Work instructions. Across the listing below, how many lines have the word "gives" in them? Provide only the number.
----
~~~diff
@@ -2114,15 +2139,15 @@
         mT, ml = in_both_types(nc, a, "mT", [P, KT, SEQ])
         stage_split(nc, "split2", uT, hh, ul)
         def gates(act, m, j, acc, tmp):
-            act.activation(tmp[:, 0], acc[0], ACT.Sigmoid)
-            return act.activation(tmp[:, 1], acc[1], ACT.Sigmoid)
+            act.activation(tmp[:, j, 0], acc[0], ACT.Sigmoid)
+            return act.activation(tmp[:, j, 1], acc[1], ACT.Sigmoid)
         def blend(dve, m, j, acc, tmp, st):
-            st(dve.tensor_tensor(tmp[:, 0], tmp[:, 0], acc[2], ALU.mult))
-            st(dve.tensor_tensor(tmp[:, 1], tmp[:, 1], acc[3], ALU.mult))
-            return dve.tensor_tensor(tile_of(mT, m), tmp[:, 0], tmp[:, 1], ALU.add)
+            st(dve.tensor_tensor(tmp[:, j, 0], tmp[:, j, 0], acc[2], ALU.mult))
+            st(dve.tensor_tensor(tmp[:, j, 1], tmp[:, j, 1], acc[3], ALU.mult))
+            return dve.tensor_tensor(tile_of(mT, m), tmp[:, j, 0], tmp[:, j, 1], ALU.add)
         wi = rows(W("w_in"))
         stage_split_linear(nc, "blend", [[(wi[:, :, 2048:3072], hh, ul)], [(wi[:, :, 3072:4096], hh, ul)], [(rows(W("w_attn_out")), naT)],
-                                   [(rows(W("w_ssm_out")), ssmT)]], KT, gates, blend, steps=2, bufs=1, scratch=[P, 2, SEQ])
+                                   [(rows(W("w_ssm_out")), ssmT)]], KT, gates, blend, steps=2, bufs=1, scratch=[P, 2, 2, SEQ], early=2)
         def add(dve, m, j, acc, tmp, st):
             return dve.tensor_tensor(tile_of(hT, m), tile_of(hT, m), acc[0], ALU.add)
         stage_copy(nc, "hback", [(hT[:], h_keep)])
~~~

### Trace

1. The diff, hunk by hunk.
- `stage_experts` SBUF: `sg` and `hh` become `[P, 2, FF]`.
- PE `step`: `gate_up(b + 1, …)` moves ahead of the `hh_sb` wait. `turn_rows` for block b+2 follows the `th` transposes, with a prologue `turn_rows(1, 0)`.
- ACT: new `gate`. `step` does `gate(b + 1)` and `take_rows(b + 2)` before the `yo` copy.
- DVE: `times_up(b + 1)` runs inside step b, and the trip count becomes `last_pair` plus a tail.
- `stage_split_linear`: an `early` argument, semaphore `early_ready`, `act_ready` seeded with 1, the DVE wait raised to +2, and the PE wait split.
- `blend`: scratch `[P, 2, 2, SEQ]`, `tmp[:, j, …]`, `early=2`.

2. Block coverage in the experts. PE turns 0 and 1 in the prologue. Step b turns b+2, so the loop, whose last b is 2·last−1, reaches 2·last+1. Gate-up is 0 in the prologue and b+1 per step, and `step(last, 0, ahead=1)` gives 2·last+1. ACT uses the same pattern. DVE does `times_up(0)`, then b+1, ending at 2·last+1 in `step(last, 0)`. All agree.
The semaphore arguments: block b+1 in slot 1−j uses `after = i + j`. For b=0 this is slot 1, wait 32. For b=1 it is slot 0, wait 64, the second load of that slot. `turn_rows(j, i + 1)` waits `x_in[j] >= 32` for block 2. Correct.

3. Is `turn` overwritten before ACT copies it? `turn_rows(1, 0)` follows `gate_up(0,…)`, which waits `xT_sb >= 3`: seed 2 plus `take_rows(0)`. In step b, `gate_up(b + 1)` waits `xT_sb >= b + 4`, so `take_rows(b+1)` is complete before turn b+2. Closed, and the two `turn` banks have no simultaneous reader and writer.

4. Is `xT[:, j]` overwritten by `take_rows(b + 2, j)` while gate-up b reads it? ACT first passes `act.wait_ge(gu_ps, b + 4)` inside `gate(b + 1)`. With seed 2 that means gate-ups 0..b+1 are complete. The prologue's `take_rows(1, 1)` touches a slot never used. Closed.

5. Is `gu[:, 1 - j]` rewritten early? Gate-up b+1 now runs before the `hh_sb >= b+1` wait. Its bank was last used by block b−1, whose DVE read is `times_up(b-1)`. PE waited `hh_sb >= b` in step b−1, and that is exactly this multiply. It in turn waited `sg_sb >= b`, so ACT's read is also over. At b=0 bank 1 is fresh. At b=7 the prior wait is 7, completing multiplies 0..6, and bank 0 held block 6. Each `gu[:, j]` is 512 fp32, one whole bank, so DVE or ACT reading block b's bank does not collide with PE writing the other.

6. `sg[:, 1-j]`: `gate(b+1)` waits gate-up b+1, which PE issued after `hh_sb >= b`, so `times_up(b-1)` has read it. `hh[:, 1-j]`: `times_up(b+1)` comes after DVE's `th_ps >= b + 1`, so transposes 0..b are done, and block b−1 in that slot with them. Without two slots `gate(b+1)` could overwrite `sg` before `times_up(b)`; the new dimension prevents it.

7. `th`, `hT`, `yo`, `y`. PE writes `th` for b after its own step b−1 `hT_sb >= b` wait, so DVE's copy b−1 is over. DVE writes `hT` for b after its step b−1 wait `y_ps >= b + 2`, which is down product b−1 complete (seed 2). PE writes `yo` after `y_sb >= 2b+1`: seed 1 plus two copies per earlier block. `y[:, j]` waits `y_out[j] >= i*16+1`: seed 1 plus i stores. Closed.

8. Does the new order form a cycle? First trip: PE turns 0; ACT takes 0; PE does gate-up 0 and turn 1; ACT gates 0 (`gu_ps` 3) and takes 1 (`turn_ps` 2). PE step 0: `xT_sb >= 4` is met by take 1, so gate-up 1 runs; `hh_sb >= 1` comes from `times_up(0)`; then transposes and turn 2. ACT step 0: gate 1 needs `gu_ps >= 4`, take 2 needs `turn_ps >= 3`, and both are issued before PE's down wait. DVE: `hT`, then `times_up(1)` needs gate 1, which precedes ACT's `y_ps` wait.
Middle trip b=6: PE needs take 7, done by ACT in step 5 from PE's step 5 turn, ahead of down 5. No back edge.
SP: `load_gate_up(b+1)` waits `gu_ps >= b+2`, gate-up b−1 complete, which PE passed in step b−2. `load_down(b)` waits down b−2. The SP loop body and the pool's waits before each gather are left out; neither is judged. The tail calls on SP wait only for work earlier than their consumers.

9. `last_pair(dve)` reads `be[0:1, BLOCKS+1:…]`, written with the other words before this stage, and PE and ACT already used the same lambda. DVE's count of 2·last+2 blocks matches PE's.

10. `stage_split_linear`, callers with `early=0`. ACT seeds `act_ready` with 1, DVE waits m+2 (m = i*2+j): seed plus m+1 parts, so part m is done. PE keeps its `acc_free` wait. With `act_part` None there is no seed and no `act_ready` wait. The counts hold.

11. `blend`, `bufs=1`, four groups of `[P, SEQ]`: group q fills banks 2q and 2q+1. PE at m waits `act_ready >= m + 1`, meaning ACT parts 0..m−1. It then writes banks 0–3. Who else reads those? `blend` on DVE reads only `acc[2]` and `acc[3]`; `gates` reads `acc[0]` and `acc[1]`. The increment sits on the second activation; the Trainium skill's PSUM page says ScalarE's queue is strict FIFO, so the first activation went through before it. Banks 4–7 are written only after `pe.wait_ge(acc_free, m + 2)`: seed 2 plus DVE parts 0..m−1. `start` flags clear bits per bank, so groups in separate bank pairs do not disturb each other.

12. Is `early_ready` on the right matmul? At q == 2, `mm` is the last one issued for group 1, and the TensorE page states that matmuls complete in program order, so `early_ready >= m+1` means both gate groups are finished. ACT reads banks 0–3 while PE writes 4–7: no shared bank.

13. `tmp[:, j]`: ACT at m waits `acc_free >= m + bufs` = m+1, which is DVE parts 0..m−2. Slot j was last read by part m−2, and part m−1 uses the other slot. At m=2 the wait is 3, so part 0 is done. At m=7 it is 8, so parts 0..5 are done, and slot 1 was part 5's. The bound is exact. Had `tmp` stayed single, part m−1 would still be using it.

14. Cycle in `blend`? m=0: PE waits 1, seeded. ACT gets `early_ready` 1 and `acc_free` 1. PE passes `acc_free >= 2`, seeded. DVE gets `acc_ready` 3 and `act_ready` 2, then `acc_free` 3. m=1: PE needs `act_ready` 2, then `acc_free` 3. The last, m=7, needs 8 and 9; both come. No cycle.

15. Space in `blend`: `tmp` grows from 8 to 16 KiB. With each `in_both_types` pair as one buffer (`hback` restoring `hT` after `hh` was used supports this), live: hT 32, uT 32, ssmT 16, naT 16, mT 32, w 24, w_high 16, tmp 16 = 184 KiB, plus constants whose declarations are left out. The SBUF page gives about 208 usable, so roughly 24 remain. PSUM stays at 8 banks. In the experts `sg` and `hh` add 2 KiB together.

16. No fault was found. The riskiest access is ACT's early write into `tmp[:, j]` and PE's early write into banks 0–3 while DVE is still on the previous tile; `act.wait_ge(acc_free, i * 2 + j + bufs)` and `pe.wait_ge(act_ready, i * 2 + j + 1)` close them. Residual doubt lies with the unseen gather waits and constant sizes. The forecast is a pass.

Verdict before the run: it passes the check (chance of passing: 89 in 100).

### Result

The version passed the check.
----
Response to the exercise. 2